ASSIGNMENT
Where a line of the entries below includes the string "reference", count it. Give only the resulting number.

Stored entries
━━━━━━━━

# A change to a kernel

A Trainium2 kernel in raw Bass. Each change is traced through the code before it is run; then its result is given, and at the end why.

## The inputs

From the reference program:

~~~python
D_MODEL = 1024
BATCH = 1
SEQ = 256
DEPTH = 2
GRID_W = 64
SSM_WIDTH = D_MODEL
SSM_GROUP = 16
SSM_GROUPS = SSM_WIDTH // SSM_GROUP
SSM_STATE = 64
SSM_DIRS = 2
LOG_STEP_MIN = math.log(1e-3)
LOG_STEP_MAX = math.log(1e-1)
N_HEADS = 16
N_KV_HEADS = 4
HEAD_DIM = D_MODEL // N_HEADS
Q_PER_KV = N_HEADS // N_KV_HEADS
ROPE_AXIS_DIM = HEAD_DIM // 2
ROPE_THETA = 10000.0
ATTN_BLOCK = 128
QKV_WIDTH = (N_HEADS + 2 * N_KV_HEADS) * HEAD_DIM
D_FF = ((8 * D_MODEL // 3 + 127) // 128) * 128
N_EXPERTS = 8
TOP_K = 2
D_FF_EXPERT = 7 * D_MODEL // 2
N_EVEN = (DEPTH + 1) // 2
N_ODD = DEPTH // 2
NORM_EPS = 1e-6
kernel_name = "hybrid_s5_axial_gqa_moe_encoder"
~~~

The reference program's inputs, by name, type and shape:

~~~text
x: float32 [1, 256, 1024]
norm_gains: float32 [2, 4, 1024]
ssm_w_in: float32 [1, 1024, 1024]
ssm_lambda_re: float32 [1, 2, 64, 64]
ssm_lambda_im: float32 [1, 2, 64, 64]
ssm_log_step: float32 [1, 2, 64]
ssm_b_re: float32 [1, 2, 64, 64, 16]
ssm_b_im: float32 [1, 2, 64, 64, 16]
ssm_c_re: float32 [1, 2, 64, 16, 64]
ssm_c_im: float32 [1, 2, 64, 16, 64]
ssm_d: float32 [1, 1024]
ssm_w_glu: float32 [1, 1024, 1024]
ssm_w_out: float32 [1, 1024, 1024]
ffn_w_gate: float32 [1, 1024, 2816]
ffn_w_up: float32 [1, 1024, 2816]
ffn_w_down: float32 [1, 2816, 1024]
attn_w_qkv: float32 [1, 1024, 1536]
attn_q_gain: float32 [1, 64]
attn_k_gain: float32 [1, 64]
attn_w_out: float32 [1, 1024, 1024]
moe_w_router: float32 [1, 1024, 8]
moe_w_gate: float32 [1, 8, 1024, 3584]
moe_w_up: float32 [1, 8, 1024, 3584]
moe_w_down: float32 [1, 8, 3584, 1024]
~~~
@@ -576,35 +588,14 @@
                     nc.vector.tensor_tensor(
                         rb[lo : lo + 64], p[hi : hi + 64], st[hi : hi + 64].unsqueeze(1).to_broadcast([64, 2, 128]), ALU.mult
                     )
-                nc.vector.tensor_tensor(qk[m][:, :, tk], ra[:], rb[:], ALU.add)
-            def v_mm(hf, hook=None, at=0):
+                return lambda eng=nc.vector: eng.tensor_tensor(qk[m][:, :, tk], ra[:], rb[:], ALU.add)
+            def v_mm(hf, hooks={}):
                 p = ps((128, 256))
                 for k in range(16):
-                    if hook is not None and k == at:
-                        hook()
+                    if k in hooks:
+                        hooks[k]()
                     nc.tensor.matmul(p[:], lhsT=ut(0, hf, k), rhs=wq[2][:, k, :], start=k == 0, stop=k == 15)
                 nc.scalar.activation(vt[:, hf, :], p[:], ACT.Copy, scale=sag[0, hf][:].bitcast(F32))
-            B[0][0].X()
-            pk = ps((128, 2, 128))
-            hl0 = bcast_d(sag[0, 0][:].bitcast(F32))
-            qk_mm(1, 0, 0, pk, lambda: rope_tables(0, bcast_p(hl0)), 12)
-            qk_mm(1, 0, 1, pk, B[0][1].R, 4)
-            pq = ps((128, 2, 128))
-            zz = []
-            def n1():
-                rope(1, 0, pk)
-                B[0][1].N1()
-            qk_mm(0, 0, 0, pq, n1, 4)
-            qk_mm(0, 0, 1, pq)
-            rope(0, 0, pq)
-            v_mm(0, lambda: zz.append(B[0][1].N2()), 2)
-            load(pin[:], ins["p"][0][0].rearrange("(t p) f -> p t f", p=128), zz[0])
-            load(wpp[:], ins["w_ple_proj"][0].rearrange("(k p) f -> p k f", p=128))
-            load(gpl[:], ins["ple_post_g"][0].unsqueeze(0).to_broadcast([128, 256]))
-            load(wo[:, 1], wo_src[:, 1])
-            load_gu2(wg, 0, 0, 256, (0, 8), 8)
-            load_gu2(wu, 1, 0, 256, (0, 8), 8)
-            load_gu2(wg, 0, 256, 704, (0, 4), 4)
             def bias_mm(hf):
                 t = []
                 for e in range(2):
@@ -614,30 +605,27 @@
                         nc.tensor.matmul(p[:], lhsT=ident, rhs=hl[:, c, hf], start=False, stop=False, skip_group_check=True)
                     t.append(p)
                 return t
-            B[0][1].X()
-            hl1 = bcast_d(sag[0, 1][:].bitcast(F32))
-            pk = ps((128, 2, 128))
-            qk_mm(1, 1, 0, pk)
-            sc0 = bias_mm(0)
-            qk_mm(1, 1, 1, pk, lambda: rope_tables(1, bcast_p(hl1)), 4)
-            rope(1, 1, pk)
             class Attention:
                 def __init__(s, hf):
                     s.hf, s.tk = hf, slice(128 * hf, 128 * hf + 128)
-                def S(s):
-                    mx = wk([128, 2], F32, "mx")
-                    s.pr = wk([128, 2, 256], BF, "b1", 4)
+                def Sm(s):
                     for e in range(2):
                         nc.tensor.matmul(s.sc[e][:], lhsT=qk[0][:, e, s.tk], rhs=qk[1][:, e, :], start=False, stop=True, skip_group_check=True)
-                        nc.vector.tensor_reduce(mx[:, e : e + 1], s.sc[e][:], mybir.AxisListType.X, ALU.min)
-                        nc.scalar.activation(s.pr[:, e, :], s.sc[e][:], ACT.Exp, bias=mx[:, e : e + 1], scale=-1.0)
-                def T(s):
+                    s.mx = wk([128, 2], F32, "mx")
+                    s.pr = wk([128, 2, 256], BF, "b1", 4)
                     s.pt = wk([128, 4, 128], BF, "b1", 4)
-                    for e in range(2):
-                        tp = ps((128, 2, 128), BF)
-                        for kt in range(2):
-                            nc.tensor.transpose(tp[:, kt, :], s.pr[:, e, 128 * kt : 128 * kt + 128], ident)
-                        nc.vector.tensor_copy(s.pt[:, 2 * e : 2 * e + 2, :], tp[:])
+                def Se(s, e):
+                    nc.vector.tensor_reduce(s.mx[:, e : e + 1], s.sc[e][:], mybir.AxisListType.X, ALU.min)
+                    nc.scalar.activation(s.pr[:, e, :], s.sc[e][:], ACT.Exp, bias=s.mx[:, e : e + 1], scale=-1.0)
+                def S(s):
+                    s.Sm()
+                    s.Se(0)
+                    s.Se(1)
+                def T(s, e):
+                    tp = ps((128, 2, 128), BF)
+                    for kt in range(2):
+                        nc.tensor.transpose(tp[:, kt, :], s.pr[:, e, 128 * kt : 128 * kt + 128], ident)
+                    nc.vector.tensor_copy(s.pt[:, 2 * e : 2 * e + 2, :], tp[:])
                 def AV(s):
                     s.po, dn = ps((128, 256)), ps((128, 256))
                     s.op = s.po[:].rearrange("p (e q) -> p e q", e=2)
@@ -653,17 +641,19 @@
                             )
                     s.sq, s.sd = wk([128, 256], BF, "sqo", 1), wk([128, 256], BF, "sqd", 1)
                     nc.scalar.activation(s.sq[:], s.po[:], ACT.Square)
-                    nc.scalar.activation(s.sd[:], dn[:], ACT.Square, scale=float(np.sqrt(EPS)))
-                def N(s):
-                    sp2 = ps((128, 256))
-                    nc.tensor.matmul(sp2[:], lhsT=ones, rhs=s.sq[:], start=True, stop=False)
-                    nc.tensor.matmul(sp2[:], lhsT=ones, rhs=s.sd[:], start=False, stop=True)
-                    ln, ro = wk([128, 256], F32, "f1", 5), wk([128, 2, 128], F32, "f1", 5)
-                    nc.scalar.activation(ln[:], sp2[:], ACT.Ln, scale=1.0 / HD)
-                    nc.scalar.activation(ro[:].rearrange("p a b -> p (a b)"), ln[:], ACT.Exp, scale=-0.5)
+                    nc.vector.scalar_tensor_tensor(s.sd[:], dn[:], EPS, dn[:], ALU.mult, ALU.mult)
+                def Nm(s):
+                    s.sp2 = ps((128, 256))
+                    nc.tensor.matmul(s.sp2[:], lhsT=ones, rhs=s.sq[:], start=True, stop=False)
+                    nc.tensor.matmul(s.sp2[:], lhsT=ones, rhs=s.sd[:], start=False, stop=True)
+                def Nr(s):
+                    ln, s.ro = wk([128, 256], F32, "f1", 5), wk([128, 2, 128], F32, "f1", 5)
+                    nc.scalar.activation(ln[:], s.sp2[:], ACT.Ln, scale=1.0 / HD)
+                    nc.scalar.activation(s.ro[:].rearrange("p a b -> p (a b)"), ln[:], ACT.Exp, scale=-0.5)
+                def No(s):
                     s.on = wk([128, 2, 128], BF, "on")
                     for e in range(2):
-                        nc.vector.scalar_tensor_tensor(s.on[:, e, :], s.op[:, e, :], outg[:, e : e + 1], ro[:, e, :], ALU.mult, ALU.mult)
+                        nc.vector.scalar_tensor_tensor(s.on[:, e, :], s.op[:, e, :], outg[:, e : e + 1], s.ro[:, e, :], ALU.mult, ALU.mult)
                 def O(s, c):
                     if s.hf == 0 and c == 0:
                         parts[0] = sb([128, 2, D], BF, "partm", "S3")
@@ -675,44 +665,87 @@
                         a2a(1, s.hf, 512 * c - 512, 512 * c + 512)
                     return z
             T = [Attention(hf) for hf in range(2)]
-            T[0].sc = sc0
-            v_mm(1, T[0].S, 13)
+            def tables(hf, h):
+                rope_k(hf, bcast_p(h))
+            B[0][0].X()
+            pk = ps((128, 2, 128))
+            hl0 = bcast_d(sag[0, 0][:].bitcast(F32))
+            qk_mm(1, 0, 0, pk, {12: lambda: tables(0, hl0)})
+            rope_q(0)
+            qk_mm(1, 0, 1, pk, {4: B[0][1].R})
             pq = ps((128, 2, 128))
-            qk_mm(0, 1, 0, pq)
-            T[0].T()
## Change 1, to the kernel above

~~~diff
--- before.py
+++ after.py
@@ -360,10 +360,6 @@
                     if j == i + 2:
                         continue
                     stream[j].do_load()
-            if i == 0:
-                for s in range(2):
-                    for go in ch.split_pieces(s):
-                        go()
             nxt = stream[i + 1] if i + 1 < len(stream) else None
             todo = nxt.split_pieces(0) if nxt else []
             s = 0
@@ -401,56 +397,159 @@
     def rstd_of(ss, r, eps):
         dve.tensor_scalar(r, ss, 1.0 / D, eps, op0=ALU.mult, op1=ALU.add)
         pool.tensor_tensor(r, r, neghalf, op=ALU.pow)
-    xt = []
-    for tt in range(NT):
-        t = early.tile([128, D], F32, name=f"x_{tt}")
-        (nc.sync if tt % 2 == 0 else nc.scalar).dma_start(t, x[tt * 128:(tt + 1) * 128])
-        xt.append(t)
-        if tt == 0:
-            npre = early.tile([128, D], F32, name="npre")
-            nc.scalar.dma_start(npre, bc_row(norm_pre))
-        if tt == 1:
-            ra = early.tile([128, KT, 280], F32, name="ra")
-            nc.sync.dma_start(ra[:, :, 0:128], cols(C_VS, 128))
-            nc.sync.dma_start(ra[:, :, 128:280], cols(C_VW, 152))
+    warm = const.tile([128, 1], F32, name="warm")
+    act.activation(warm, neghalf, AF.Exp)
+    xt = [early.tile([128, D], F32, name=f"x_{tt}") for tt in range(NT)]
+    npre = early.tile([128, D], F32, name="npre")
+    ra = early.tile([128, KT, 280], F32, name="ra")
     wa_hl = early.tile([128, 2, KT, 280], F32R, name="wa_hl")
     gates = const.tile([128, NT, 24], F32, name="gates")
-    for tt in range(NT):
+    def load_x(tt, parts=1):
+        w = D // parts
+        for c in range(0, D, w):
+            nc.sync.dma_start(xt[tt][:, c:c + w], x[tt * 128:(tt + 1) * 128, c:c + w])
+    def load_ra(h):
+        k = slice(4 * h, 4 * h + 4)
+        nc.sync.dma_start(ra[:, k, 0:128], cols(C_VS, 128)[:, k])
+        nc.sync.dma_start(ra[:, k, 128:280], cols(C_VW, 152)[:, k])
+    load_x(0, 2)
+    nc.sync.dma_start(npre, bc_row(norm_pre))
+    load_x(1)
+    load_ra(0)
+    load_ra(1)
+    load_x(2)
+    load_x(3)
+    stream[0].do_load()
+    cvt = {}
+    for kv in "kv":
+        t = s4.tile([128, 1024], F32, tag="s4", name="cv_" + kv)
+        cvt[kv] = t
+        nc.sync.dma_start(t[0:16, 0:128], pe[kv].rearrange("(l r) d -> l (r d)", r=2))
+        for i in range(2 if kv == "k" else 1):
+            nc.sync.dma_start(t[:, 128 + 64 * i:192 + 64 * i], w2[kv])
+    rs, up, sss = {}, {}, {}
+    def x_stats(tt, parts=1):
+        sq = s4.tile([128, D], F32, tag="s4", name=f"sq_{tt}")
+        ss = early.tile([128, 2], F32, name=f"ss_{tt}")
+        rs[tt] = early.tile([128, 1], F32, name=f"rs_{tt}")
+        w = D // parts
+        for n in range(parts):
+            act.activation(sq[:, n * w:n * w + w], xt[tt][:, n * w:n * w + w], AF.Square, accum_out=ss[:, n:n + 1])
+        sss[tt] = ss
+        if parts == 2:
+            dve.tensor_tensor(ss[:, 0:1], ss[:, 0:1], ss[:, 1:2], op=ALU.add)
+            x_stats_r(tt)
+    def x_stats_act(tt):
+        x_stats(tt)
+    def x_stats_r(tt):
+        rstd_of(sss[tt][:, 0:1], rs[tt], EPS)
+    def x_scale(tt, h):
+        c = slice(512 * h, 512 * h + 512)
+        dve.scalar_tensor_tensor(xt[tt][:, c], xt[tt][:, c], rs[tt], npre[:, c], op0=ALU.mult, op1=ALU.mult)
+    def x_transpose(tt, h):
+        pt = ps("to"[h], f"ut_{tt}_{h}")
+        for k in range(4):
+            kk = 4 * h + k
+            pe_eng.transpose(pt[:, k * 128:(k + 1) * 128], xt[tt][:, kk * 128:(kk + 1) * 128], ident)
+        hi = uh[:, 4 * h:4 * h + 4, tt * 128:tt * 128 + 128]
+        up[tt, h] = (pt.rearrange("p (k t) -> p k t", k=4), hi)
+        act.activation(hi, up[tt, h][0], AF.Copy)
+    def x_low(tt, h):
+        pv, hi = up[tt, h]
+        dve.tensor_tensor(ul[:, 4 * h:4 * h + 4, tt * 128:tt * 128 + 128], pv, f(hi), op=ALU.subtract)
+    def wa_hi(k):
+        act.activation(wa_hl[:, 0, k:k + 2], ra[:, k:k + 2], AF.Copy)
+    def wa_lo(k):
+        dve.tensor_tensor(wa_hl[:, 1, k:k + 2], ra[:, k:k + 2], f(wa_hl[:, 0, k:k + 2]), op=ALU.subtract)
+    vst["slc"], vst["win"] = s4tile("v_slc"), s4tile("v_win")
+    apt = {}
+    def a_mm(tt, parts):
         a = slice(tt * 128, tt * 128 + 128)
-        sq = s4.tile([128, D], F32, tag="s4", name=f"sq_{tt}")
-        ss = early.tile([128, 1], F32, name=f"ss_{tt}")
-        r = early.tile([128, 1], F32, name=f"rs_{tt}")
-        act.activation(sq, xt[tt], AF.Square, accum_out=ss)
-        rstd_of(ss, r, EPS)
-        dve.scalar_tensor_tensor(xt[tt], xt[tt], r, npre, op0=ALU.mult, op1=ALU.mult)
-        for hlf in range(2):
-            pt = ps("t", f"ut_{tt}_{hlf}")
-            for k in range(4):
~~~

━━━━━━━━

RESULT FOR THIS EXERCISE
2